===== Extracted data =====

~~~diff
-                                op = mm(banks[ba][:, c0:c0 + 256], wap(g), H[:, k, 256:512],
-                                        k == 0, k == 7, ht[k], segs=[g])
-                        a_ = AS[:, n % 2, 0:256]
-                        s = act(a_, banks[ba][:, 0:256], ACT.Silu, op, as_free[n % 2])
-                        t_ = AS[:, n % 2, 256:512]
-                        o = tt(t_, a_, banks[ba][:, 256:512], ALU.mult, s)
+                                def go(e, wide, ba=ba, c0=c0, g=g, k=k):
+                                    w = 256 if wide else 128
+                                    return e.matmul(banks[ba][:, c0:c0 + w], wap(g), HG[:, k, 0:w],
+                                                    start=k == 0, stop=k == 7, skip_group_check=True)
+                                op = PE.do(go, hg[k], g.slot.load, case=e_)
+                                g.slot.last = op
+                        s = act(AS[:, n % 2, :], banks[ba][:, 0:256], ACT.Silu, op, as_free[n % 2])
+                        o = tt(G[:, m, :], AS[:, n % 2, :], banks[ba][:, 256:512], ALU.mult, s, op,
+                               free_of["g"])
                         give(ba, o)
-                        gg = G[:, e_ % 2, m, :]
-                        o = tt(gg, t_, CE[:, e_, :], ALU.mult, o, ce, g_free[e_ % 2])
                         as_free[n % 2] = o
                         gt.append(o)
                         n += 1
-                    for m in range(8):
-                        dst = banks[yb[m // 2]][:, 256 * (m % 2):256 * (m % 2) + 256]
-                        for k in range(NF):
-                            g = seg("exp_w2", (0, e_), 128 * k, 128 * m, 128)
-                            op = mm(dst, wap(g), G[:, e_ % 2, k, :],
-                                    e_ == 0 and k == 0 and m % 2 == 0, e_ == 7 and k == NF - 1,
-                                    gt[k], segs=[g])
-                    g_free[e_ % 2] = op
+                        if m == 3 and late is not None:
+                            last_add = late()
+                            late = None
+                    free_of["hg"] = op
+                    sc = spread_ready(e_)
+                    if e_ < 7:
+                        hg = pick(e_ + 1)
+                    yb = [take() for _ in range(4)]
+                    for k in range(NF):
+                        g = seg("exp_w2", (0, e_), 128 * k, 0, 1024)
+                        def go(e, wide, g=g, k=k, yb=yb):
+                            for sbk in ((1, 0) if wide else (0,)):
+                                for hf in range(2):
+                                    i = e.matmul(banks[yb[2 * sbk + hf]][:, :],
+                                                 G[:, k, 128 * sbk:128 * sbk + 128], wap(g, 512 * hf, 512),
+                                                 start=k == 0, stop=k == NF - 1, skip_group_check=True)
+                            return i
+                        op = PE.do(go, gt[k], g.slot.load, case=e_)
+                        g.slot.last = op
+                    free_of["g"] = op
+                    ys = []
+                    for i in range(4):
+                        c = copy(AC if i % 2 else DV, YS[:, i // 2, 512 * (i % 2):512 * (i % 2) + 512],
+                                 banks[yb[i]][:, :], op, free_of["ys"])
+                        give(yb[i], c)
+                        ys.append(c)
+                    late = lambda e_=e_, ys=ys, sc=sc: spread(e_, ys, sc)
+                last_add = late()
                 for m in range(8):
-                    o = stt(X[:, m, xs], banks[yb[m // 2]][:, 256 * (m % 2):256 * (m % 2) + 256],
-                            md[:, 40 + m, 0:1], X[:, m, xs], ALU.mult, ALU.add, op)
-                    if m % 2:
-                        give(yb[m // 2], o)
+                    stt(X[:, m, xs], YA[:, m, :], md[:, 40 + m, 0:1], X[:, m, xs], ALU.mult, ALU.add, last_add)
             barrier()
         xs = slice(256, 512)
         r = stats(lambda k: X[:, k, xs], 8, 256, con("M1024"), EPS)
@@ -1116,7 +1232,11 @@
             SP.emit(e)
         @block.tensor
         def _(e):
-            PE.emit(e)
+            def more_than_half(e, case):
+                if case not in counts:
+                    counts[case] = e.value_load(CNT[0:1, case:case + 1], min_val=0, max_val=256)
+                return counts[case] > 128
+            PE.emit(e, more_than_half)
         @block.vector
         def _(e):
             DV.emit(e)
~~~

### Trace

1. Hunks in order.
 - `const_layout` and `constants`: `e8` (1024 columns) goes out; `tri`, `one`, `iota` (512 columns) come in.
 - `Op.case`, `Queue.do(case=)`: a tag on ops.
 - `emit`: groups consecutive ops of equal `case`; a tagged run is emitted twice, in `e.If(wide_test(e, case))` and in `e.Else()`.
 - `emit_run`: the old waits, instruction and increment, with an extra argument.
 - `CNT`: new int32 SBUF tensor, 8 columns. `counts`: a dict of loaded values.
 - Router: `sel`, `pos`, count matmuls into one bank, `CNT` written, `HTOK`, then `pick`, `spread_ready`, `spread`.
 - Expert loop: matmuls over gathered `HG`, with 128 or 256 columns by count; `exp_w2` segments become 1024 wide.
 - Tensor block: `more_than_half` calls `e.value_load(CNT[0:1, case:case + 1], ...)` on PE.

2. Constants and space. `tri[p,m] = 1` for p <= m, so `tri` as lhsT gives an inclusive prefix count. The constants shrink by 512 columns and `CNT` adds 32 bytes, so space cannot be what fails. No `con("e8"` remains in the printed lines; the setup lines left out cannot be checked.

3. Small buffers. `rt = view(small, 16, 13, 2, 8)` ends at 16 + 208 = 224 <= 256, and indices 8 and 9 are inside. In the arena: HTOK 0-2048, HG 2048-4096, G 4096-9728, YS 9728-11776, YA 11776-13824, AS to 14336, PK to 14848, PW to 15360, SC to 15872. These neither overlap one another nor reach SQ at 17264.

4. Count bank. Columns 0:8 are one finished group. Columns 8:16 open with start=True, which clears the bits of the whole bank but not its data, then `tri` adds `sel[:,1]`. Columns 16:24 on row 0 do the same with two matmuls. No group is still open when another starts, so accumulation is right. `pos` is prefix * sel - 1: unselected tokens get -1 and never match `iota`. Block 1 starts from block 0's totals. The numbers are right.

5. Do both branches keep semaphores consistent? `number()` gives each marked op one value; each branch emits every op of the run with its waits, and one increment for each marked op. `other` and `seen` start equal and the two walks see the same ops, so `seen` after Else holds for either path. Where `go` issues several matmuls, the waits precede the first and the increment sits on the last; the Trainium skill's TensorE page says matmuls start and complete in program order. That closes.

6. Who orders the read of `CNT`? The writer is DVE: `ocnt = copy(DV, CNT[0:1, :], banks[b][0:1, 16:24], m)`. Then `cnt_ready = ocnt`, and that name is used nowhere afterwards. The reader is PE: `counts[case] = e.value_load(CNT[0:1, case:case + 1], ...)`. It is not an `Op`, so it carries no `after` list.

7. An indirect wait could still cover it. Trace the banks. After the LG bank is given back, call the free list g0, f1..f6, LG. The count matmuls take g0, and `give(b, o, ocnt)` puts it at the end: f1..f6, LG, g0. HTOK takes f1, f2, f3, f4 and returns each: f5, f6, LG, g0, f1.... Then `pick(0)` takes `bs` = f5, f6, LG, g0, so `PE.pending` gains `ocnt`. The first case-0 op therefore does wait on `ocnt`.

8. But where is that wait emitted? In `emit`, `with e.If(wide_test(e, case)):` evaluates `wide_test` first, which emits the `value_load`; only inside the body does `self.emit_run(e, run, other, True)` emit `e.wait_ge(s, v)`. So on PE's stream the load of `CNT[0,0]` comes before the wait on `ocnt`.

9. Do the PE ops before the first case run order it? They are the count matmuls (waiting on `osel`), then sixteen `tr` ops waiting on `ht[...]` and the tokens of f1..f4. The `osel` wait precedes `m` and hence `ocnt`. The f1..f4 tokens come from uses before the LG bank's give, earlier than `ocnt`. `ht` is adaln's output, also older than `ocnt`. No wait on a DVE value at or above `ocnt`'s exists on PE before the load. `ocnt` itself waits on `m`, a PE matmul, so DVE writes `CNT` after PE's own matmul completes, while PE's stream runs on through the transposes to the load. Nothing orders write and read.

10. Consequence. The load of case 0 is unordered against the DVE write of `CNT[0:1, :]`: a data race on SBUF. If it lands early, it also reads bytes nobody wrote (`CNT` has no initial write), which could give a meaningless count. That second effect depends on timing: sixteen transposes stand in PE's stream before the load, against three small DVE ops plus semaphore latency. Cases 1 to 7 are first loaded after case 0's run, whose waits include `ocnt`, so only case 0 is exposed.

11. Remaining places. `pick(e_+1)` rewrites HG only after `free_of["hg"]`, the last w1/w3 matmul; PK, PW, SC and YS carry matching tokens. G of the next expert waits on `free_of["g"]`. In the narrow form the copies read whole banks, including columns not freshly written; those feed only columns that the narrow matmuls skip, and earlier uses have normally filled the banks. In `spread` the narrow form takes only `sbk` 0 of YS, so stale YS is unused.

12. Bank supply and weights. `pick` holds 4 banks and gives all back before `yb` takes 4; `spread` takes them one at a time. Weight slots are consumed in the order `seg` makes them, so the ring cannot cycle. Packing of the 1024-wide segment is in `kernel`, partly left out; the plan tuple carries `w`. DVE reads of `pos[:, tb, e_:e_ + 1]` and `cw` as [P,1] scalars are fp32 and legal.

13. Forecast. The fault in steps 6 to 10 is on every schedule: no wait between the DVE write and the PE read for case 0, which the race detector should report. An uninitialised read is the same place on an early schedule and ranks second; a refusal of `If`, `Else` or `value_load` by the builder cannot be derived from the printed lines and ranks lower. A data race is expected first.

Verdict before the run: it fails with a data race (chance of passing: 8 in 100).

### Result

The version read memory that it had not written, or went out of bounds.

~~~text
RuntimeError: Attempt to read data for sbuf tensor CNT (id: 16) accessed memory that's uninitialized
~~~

=====

▶ [What you will do]: All lines of the material that contain the word "memory" should be listed.

▶ [Solution for this exercise]:
The version read memory that it had not written, or went out of bounds.
RuntimeError: Attempt to read data for sbuf tensor CNT (id: 16) accessed memory that's uninitialized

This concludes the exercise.